>>

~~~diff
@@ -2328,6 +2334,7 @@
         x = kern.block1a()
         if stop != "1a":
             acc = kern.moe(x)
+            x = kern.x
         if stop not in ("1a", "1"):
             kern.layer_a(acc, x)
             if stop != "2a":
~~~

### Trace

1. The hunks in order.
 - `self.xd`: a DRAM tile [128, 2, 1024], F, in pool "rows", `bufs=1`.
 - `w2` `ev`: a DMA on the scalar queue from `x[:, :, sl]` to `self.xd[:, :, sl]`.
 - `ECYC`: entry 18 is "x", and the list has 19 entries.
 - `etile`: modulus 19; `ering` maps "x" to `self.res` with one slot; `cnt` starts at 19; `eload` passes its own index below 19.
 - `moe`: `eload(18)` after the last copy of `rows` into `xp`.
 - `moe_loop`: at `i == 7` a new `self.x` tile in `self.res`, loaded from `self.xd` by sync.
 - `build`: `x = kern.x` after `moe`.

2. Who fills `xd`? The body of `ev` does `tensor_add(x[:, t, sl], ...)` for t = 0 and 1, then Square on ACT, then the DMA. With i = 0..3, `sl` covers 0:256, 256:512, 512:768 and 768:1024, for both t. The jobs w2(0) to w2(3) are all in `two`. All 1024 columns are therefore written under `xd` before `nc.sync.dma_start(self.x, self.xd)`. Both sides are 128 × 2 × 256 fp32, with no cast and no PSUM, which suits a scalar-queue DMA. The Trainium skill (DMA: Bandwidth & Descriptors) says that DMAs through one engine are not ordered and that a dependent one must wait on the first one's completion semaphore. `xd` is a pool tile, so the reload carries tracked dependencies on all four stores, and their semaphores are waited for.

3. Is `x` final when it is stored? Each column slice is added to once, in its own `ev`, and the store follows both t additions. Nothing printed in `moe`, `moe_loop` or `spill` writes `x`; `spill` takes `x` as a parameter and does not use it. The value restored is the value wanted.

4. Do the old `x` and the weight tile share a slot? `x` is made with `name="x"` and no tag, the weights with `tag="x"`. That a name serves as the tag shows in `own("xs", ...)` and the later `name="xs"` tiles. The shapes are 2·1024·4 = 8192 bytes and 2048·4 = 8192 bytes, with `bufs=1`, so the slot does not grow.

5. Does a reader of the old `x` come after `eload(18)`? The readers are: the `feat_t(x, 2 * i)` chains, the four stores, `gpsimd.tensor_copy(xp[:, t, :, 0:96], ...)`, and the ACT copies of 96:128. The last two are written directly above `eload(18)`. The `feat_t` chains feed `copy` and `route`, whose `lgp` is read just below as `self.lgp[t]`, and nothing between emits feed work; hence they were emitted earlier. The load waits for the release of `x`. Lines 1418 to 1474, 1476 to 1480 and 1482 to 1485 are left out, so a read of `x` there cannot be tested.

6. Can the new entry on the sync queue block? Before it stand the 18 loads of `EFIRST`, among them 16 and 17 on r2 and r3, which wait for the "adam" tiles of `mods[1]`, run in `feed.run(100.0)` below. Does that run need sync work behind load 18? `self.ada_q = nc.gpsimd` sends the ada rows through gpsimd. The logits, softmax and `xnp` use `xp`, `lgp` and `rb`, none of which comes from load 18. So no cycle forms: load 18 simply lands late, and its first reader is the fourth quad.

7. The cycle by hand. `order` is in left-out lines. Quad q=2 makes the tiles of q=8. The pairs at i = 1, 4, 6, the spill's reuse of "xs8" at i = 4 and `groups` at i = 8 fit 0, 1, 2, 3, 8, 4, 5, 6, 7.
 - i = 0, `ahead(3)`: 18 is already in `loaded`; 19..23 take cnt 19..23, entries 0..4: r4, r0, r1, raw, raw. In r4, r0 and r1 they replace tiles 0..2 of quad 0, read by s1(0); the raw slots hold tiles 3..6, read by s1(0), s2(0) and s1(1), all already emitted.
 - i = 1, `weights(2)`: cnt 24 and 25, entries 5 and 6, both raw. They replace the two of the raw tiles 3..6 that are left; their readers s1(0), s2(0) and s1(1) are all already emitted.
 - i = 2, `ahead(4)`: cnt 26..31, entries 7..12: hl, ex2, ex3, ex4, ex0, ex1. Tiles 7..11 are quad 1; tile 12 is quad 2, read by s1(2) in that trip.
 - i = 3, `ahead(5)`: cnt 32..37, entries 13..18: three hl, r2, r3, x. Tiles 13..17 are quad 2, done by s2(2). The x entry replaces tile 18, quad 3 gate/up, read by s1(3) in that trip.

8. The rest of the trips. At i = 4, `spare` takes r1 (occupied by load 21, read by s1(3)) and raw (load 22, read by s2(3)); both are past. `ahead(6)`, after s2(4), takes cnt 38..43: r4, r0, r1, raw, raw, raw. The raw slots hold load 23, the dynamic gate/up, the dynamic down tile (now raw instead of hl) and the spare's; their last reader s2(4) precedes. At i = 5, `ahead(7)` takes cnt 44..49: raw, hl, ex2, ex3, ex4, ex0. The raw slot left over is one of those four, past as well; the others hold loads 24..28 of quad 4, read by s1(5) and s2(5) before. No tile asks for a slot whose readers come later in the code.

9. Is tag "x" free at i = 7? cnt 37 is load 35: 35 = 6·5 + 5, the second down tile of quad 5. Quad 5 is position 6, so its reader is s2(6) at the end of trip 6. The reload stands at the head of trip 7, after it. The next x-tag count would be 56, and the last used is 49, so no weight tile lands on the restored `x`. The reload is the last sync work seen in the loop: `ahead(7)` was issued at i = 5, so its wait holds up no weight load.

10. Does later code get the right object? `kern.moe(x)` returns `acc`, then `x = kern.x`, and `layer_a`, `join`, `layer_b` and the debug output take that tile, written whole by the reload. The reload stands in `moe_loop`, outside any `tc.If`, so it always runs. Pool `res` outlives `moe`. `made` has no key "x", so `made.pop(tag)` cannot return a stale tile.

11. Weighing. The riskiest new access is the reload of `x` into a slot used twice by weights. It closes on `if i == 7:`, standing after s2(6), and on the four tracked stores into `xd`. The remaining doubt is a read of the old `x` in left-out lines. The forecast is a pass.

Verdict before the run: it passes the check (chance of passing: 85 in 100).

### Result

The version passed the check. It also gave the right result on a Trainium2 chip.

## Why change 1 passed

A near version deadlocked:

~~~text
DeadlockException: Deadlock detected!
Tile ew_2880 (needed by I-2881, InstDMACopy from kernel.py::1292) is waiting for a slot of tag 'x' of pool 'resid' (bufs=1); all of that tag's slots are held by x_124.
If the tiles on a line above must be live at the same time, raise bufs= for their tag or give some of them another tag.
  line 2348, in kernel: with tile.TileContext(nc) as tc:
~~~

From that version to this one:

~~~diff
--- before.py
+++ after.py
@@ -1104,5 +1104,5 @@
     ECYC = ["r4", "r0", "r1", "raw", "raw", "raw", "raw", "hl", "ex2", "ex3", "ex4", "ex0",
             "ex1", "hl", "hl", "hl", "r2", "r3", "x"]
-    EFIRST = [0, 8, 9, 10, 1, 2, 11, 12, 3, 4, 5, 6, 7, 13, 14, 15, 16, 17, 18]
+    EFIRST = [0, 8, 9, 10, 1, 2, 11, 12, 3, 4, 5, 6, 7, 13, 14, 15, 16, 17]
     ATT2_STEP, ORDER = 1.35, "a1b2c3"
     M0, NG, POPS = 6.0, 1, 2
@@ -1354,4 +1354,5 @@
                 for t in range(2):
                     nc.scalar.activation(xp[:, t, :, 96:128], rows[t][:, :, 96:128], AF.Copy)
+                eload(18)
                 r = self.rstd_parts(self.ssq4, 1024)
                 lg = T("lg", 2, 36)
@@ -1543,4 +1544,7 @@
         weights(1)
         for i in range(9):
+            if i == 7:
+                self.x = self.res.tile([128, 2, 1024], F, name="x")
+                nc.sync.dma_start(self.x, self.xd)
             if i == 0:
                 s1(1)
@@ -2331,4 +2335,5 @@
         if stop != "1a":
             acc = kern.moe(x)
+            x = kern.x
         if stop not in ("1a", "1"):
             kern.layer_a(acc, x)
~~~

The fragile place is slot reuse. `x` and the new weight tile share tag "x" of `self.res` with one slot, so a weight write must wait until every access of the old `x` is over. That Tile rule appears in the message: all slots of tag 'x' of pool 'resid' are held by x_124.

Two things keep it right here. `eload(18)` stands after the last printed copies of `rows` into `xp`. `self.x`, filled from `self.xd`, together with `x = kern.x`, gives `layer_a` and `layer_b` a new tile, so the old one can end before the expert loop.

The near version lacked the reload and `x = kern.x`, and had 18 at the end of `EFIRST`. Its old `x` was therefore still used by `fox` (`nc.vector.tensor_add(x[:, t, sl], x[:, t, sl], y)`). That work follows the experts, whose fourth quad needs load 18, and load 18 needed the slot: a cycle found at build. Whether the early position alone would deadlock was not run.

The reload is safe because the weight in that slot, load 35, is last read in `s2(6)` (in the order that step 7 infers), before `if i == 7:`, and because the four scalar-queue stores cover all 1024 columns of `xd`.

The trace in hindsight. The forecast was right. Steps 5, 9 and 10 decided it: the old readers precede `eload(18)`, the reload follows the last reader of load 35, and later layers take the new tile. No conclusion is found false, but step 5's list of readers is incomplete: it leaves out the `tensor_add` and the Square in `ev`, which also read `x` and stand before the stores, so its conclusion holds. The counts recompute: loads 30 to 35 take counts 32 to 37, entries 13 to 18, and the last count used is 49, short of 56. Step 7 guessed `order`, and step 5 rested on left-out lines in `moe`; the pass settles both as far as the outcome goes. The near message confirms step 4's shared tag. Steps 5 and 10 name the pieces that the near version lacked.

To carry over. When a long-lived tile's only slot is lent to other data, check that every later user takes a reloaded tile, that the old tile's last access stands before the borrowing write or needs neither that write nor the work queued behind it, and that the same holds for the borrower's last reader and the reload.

<<

The problem:
The answer must consist solely of the lines from the first line of the data to the line holding "index below 19.", each given again exactly.

Your solution:
~~~diff
@@ -2328,6 +2334,7 @@
         x = kern.block1a()
         if stop != "1a":
             acc = kern.moe(x)
+            x = kern.x
         if stop not in ("1a", "1"):
             kern.layer_a(acc, x)
             if stop != "2a":
~~~

### Trace

1. The hunks in order.
 - `self.xd`: a DRAM tile [128, 2, 1024], F, in pool "rows", `bufs=1`.
 - `w2` `ev`: a DMA on the scalar queue from `x[:, :, sl]` to `self.xd[:, :, sl]`.
 - `ECYC`: entry 18 is "x", and the list has 19 entries.
 - `etile`: modulus 19; `ering` maps "x" to `self.res` with one slot; `cnt` starts at 19; `eload` passes its own index below 19.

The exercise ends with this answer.